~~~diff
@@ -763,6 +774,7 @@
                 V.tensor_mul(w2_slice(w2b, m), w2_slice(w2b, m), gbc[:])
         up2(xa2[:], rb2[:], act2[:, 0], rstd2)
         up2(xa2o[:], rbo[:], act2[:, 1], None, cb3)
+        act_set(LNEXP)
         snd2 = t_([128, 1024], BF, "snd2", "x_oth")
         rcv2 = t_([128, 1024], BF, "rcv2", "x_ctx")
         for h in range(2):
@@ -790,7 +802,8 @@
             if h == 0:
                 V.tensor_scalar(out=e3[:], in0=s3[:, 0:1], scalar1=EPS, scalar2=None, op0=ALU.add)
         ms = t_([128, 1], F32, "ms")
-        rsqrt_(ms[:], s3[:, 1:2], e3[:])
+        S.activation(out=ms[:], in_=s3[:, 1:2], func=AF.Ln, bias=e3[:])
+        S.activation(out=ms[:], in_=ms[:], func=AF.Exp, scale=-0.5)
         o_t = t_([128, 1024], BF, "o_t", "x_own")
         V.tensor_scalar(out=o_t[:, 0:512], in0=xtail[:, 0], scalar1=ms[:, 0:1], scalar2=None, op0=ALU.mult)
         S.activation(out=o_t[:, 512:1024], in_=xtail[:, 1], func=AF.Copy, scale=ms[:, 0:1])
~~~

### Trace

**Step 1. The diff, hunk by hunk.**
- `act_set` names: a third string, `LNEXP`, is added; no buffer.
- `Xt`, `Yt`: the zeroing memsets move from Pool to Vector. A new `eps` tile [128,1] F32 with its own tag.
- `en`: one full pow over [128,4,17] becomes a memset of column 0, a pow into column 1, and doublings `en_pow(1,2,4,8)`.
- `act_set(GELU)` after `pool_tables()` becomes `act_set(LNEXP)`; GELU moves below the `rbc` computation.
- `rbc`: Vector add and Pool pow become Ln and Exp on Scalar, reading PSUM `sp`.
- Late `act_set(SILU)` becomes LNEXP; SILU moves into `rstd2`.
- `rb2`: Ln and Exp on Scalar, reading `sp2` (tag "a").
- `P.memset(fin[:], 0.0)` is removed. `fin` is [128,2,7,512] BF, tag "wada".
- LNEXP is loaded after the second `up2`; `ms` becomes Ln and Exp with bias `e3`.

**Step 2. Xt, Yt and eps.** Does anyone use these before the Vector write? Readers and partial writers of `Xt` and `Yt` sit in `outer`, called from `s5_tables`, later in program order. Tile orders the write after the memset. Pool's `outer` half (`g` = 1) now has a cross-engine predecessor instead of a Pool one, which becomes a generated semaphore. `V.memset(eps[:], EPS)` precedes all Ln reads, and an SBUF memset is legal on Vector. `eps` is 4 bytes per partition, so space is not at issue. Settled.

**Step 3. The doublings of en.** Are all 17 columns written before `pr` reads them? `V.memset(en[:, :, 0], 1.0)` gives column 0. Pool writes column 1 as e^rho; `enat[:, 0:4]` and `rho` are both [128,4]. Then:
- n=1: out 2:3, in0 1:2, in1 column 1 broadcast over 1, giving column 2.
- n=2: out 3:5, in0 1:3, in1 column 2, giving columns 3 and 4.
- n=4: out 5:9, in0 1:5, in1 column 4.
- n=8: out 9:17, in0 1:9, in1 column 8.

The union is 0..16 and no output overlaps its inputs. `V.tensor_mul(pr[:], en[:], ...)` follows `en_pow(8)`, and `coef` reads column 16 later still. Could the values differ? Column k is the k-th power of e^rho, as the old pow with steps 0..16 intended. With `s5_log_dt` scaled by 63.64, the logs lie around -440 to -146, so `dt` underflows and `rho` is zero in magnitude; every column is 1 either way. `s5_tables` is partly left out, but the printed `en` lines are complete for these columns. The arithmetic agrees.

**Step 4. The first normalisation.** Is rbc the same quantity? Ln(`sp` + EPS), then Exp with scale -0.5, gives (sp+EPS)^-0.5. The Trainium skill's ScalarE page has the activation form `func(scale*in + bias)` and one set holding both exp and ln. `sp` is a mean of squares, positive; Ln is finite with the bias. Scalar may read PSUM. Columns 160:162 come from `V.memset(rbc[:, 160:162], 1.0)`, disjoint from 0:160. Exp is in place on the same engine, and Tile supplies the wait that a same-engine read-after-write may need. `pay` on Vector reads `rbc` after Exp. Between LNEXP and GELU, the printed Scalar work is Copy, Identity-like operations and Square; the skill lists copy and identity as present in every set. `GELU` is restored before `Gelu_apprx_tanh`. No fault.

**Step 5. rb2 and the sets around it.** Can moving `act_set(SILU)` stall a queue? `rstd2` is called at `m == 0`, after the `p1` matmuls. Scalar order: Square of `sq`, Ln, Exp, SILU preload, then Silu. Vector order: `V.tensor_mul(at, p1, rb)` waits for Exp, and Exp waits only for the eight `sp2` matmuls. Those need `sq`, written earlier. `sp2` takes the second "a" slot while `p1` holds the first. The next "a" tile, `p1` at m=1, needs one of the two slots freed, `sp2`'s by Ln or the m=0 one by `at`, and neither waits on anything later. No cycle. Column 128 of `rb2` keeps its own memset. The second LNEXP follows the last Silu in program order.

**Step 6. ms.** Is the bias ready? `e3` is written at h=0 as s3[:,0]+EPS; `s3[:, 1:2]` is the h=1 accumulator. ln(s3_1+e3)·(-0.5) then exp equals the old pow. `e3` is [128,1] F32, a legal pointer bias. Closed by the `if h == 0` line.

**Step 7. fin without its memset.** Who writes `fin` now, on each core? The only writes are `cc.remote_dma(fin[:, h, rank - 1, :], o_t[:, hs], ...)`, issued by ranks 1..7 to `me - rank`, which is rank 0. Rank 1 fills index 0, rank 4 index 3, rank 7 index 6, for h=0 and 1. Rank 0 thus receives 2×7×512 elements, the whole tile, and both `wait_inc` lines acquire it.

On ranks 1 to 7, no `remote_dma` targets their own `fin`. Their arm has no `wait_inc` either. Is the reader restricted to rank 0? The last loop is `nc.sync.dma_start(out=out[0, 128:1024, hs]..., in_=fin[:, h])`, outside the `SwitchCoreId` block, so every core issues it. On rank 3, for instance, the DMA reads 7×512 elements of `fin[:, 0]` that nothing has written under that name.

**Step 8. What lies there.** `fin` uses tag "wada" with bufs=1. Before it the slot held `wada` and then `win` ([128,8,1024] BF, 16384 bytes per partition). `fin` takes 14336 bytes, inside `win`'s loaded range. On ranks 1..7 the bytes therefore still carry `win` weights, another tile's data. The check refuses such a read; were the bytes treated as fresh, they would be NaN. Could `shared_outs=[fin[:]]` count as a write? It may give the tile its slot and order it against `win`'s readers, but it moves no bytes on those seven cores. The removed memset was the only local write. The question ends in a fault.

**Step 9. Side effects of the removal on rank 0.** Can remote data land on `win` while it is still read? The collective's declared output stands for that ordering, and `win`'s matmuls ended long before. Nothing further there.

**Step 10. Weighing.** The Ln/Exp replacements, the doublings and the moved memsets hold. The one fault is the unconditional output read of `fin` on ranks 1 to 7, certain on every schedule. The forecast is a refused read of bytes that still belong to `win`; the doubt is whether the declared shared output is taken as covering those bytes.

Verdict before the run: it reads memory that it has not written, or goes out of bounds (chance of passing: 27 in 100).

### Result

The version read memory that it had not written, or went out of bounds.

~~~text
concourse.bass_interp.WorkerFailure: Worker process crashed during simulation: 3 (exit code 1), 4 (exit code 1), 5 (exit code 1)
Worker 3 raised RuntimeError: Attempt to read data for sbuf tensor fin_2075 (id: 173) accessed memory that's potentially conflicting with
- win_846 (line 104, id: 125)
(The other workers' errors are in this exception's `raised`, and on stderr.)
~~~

--

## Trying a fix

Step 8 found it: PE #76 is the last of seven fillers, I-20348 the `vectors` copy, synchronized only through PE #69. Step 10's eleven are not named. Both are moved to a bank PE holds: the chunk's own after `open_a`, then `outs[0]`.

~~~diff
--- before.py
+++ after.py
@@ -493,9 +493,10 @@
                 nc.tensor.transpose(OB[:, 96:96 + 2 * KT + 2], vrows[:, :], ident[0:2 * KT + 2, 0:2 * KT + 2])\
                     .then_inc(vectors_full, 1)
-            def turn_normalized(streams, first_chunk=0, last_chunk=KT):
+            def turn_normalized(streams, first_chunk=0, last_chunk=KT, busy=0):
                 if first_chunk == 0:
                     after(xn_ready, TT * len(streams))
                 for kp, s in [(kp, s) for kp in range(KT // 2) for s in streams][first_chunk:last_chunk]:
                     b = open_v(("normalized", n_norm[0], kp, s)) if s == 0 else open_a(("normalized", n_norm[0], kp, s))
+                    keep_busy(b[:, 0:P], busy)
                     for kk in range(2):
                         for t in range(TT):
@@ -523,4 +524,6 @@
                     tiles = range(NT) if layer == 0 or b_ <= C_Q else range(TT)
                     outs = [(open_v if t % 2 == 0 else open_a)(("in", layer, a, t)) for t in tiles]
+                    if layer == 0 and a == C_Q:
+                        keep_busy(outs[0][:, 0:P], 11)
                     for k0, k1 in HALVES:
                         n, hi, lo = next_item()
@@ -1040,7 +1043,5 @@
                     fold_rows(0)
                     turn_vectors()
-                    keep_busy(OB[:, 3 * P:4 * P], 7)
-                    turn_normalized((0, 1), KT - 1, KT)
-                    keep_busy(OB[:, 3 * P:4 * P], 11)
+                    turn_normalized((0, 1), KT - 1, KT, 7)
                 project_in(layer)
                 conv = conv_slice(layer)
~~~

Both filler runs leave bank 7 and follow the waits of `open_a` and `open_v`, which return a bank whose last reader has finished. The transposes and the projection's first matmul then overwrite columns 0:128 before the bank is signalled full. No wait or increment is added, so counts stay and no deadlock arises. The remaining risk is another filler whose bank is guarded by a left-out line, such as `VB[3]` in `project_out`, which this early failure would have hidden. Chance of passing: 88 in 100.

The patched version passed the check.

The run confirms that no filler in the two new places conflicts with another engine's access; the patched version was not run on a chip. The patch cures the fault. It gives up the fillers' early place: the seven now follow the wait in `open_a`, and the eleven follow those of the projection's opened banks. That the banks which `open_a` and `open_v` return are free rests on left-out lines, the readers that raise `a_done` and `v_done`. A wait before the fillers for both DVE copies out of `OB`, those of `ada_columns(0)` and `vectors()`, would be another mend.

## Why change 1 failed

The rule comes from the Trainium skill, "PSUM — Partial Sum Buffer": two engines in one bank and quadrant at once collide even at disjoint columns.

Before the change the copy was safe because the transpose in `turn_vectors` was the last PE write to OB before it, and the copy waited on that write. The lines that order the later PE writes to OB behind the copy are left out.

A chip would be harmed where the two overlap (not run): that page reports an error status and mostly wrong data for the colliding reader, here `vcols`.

* WORK TO BE COMPLETED:
Return, from the data, each line where the string "bounds" occurs.

* ANSWER:
Verdict before the run: it reads memory that it has not written, or goes out of bounds (chance of passing: 27 in 100).
The version read memory that it had not written, or went out of bounds.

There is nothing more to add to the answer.